## Exercise aim
Gather, from the data below, each line in which the word "PIECES" occurs.

## Data shown
*** Block opens ***

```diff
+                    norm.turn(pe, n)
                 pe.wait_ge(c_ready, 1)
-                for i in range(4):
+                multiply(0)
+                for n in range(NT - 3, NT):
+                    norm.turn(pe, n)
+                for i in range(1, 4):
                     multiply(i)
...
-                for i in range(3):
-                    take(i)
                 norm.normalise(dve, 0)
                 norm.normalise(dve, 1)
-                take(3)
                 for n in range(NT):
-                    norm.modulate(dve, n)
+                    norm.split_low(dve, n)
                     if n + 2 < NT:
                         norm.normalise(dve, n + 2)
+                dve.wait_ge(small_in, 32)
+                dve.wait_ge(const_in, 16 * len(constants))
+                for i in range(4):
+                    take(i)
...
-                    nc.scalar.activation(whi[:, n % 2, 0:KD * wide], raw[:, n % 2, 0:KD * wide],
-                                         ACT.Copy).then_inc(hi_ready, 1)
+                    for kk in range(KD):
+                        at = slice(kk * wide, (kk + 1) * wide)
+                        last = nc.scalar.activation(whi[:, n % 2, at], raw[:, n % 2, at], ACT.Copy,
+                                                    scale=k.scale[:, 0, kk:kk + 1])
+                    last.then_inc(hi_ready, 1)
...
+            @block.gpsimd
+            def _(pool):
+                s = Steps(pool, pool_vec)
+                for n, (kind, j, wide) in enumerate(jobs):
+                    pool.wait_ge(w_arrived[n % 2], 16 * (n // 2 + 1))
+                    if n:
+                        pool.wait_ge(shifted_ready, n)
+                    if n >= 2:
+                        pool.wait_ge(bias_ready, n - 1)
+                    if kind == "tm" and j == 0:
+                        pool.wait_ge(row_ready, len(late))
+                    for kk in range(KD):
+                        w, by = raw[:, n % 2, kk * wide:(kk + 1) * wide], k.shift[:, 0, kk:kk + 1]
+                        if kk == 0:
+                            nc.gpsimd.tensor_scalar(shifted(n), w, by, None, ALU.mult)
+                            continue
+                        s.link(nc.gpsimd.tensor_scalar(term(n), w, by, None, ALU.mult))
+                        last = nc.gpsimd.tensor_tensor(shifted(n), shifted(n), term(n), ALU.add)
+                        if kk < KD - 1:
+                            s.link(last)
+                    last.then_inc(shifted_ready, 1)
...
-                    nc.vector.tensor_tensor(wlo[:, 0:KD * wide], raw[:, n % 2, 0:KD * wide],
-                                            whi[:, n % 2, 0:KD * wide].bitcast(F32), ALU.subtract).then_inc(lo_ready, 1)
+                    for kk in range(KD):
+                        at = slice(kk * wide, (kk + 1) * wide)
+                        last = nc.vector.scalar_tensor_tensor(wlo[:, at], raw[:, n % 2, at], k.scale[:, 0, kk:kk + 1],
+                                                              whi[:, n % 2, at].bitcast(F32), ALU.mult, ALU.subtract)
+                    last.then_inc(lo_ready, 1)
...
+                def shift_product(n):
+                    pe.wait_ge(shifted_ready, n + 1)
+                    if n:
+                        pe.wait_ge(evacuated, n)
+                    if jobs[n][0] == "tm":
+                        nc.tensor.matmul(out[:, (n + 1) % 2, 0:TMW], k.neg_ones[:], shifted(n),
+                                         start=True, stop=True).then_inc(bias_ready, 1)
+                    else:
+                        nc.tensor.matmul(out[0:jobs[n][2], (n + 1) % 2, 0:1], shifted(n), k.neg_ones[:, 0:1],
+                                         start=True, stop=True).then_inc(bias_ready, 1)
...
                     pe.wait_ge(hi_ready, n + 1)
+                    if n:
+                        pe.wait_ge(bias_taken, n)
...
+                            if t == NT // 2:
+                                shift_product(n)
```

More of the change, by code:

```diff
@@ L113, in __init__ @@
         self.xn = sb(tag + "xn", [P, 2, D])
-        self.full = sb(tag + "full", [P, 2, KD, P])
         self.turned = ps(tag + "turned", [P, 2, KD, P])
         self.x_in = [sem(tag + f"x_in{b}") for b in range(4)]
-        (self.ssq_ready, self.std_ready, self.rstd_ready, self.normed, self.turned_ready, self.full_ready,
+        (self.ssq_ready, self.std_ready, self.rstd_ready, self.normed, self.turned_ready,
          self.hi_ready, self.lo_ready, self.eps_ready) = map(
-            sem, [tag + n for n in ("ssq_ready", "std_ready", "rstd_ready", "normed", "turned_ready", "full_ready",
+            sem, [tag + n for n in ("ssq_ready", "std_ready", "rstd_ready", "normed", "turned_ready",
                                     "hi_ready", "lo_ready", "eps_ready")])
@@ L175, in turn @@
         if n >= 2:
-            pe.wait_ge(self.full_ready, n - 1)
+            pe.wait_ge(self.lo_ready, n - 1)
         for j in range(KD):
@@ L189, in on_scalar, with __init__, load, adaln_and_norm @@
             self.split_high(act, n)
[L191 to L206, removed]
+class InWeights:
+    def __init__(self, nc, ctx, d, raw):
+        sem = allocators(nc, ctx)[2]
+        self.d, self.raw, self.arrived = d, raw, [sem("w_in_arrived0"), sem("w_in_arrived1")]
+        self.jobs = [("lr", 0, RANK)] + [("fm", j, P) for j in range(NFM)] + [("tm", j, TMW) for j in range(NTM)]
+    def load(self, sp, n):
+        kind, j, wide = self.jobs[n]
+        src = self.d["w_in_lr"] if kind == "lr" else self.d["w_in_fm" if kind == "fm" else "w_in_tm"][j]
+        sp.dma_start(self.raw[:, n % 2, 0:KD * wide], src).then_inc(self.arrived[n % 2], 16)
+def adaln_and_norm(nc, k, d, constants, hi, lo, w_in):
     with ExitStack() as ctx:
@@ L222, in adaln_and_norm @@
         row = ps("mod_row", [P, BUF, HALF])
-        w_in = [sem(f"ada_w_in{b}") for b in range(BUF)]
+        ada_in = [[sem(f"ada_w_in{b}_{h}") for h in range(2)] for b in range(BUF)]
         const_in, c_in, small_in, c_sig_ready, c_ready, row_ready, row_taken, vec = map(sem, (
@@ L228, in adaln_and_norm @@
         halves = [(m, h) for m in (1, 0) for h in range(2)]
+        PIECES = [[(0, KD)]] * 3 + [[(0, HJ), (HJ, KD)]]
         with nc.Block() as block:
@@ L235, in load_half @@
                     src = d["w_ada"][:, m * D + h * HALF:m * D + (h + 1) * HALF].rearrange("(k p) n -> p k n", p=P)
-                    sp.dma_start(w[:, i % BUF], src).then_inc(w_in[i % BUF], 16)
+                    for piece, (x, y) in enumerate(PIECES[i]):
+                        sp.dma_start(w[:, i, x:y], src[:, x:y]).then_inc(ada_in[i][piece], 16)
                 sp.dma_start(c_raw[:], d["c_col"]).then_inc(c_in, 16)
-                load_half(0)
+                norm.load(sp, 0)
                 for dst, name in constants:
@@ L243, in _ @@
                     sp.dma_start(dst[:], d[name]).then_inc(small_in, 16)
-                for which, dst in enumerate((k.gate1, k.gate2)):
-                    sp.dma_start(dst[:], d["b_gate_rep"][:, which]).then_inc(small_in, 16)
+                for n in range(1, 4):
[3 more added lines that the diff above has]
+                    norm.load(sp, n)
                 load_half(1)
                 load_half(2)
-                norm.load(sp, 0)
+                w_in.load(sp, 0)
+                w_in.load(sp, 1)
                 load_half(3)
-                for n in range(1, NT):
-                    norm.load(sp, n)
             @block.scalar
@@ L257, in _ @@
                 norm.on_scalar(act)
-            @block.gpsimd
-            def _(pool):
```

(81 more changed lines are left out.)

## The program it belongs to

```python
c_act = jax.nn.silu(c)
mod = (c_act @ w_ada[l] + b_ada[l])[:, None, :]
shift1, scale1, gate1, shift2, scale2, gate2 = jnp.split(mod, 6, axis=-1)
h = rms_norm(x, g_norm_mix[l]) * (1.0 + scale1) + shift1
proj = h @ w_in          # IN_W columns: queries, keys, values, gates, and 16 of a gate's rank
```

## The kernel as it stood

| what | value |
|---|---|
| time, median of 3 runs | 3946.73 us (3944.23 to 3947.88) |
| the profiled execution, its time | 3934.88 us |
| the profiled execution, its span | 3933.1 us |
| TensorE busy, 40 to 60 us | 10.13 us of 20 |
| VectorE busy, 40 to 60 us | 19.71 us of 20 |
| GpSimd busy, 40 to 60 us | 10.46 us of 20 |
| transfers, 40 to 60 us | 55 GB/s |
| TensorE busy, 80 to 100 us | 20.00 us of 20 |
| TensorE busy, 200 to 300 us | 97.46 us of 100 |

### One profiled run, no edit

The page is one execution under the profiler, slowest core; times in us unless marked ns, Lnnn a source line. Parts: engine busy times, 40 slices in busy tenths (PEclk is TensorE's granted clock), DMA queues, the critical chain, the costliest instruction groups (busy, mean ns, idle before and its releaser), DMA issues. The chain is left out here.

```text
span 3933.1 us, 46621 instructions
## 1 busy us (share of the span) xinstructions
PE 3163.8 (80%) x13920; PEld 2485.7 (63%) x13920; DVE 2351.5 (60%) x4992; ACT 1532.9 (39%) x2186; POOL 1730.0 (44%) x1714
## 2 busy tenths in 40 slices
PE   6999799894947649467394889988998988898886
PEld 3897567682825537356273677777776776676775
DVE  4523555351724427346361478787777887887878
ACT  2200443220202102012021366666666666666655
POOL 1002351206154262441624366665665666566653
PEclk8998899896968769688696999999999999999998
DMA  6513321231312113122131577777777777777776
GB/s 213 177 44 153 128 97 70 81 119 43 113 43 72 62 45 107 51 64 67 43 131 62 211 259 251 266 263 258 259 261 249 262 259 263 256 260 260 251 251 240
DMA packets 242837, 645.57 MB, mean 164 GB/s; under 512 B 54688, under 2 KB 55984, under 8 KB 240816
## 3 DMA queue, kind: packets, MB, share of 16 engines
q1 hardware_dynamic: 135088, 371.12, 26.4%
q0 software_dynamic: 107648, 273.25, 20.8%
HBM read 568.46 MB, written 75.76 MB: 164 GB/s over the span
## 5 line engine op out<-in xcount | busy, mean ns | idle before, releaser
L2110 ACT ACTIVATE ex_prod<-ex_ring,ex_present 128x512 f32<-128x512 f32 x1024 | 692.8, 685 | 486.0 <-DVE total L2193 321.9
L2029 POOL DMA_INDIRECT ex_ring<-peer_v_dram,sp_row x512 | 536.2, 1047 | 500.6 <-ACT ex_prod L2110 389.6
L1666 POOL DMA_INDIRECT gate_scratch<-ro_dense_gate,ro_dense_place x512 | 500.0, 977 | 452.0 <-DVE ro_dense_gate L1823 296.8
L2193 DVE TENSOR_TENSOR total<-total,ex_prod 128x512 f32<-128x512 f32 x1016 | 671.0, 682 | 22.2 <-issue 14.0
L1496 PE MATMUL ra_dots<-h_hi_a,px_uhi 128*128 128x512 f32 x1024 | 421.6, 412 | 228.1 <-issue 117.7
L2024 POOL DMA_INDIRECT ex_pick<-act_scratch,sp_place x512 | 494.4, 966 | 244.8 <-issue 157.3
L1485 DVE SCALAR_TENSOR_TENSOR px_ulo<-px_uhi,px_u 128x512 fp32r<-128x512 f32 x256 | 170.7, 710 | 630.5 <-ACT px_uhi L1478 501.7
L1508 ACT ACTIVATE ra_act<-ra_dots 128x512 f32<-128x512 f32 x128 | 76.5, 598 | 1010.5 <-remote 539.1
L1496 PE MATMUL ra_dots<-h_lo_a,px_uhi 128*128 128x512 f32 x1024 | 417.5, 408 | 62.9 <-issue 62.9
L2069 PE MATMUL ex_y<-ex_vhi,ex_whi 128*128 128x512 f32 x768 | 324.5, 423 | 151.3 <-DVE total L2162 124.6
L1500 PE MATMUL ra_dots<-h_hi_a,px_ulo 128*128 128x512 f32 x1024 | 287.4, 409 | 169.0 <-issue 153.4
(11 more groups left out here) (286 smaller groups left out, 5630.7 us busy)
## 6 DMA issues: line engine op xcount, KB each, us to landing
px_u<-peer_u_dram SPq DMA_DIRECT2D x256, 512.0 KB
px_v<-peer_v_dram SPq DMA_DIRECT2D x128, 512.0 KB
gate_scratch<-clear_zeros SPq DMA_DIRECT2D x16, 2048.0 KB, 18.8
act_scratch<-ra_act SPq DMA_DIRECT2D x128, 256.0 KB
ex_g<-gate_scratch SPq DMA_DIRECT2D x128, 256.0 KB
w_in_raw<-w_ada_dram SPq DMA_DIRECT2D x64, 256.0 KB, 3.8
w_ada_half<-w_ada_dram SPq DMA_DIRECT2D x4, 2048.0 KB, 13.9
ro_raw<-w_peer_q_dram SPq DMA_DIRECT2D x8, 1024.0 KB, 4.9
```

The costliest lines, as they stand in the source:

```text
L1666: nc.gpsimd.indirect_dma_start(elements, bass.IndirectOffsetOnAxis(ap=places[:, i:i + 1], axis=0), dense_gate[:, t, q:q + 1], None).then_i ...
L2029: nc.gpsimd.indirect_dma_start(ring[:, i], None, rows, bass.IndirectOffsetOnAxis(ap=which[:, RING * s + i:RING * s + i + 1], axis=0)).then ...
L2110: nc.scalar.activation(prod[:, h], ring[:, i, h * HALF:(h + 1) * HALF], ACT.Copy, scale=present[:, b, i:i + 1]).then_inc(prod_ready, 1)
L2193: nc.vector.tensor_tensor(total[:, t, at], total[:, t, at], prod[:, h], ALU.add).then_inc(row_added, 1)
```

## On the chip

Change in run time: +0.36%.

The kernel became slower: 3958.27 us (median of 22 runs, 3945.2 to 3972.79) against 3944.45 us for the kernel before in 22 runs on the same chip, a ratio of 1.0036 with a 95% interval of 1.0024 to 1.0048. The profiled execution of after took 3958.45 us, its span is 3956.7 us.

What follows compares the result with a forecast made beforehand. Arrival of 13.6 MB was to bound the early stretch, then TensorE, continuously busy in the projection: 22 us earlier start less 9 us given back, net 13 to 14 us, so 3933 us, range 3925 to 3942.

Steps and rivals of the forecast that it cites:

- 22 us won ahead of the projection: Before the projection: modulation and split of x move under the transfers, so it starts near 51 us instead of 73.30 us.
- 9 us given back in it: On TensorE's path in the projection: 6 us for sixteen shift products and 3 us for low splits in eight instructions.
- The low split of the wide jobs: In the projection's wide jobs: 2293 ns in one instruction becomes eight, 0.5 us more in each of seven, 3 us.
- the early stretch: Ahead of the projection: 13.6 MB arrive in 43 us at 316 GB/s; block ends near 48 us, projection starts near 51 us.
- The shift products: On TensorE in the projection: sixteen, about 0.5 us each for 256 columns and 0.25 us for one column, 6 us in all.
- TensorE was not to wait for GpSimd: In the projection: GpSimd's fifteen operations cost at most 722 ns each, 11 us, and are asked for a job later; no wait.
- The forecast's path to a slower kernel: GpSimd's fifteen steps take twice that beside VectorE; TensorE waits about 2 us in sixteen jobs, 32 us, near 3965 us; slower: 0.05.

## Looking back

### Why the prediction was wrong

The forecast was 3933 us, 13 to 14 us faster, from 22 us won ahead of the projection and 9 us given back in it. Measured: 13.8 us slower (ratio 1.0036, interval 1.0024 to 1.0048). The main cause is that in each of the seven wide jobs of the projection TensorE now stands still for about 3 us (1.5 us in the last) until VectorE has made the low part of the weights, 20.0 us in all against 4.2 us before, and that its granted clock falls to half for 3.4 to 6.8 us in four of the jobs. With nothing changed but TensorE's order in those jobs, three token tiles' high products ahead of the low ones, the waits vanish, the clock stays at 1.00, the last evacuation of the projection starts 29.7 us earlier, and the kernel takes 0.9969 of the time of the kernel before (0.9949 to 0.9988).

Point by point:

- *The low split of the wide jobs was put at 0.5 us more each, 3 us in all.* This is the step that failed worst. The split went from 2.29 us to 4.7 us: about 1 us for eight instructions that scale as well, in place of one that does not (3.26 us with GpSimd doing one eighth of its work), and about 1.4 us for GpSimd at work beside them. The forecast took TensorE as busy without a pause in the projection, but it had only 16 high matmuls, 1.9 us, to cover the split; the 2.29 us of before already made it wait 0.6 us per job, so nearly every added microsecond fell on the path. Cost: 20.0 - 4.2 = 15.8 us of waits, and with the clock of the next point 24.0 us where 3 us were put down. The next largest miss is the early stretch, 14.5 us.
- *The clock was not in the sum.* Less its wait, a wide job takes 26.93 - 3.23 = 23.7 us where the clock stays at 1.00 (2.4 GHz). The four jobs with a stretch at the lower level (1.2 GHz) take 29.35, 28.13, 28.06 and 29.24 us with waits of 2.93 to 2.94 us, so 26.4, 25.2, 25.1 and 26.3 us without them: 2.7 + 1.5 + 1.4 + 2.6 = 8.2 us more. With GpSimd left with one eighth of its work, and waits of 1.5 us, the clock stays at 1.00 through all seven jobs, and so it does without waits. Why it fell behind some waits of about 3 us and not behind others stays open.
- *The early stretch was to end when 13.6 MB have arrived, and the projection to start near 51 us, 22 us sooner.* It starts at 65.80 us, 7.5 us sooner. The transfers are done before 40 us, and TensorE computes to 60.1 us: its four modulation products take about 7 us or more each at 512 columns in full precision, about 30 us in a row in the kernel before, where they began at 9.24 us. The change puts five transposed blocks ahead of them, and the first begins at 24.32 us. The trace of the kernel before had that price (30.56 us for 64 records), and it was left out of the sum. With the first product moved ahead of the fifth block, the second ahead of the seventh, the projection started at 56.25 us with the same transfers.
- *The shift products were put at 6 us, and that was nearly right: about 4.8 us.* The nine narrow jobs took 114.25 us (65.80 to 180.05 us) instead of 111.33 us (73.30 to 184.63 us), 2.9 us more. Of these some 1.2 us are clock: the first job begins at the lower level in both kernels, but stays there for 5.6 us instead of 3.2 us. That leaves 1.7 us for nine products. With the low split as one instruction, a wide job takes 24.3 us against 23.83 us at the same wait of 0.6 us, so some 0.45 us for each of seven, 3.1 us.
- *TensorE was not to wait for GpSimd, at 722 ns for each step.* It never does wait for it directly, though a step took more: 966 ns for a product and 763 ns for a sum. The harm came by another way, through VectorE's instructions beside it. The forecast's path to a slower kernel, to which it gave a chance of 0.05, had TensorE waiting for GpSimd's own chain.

*** Block closes ***

## Reply to the exercise
+        PIECES = [[(0, KD)]] * 3 + [[(0, HJ), (HJ, KD)]]
+                    for piece, (x, y) in enumerate(PIECES[i]):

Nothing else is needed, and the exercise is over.